> What you need to do
Beneath this task are records; count the lines among them that contain the word "else" and answer with the number only.

Records contained in a dataset

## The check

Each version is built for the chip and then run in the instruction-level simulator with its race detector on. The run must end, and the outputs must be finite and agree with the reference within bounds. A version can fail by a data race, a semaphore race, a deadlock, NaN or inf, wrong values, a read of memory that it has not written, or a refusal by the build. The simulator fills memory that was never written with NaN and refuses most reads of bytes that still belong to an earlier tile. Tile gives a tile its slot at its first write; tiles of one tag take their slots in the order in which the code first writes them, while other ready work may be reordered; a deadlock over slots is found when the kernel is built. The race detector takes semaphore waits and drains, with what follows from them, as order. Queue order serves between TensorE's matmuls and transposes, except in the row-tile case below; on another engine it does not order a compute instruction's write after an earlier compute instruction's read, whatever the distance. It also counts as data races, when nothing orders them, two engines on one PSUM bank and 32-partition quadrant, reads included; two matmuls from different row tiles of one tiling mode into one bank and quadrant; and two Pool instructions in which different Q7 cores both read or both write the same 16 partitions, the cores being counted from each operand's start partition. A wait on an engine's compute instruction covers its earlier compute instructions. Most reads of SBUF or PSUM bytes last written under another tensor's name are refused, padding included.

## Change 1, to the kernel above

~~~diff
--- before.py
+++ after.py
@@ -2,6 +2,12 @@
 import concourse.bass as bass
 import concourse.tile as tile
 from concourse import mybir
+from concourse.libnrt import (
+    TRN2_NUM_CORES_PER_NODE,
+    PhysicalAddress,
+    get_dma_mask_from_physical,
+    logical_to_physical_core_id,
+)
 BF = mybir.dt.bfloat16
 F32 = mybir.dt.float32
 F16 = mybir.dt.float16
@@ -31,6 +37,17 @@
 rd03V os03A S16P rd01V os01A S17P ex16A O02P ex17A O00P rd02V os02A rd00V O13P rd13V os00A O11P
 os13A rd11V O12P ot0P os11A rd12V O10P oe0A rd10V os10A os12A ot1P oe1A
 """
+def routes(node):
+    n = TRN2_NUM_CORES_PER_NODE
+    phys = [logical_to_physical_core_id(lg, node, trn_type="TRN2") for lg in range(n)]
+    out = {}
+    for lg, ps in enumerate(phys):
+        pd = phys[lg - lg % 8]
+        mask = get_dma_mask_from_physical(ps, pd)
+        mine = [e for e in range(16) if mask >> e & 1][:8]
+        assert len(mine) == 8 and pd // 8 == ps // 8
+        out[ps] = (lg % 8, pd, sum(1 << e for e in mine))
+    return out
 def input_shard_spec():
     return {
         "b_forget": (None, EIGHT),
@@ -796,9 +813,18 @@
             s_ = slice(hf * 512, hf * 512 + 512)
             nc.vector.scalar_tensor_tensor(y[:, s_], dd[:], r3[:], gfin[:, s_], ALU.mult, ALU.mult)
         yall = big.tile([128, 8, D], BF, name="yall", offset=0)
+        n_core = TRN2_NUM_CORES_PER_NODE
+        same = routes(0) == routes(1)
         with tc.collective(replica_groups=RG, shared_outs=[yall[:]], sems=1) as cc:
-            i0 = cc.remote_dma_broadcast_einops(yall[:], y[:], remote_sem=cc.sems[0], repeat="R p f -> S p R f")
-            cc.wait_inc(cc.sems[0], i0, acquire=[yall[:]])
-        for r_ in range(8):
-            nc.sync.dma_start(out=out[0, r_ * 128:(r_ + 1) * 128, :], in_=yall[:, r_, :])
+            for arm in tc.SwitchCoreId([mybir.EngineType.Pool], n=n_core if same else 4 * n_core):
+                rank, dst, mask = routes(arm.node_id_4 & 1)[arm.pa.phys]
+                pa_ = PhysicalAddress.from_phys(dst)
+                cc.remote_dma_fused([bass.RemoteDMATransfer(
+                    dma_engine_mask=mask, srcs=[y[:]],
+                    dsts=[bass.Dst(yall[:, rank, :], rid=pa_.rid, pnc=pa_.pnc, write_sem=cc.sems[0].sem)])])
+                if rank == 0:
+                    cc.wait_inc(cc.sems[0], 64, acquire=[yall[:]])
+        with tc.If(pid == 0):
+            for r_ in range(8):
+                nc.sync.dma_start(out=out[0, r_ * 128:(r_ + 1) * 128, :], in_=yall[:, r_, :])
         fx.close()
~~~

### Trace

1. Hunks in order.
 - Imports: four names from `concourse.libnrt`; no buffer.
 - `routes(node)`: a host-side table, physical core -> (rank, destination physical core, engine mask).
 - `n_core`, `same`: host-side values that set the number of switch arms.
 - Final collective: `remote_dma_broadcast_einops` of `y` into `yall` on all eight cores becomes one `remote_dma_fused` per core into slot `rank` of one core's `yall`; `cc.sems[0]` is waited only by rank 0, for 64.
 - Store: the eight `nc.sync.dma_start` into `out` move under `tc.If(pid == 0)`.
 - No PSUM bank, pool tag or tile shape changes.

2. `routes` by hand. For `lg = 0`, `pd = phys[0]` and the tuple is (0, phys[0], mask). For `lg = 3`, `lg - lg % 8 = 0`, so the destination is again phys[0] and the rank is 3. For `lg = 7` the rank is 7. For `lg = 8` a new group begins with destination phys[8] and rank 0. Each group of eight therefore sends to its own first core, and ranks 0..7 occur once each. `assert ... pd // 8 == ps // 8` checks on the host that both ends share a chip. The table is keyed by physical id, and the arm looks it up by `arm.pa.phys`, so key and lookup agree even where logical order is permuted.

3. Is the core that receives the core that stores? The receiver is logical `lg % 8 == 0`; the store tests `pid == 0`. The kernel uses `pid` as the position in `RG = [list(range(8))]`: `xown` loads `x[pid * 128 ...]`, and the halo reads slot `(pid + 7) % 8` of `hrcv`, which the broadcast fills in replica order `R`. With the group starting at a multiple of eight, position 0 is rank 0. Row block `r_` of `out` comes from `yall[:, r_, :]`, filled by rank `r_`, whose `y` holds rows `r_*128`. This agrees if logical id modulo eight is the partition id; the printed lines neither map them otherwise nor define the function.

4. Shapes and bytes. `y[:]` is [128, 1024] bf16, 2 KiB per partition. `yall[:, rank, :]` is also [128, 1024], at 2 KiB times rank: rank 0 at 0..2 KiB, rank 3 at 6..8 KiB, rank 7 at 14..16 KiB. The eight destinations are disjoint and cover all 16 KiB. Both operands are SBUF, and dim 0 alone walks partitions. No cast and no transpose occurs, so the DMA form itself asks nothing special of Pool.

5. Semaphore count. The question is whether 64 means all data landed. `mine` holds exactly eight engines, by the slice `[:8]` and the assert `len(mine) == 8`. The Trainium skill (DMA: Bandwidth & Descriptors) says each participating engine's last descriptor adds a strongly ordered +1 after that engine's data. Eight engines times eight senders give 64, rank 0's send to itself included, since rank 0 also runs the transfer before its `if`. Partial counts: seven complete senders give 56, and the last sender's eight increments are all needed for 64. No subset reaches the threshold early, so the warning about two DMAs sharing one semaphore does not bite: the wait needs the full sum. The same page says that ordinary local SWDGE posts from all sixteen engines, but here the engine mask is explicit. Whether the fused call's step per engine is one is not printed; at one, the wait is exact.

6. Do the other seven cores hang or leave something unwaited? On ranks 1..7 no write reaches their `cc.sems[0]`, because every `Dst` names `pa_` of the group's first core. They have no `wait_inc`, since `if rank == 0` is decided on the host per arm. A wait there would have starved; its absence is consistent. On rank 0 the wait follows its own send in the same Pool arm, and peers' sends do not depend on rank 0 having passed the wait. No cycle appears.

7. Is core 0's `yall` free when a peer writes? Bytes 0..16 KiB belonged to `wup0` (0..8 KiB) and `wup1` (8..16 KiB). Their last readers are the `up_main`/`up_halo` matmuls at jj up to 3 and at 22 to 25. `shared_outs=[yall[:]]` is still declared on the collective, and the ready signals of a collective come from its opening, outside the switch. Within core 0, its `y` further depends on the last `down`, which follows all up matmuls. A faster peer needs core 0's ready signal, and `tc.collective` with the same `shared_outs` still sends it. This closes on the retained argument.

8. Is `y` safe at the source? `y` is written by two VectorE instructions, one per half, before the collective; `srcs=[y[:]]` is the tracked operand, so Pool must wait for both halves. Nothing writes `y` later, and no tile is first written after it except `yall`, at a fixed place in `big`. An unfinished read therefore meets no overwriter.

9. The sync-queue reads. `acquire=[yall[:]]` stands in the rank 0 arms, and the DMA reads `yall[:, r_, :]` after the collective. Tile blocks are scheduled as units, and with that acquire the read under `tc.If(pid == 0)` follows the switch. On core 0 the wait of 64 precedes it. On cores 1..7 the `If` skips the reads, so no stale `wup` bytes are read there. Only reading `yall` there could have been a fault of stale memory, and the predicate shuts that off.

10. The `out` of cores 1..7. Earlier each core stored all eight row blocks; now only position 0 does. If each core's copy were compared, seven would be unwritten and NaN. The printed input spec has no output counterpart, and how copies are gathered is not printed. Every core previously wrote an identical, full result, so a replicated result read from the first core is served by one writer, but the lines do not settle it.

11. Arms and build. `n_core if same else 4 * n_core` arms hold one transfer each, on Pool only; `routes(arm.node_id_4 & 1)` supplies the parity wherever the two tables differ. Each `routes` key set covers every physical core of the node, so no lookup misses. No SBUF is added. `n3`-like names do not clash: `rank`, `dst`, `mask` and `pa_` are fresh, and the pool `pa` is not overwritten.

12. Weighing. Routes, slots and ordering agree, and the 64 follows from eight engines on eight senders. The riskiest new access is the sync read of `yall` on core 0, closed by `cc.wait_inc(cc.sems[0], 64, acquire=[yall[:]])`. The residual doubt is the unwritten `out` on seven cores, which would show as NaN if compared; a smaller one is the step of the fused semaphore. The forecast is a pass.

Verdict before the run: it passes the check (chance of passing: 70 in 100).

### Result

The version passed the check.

> Task answer
2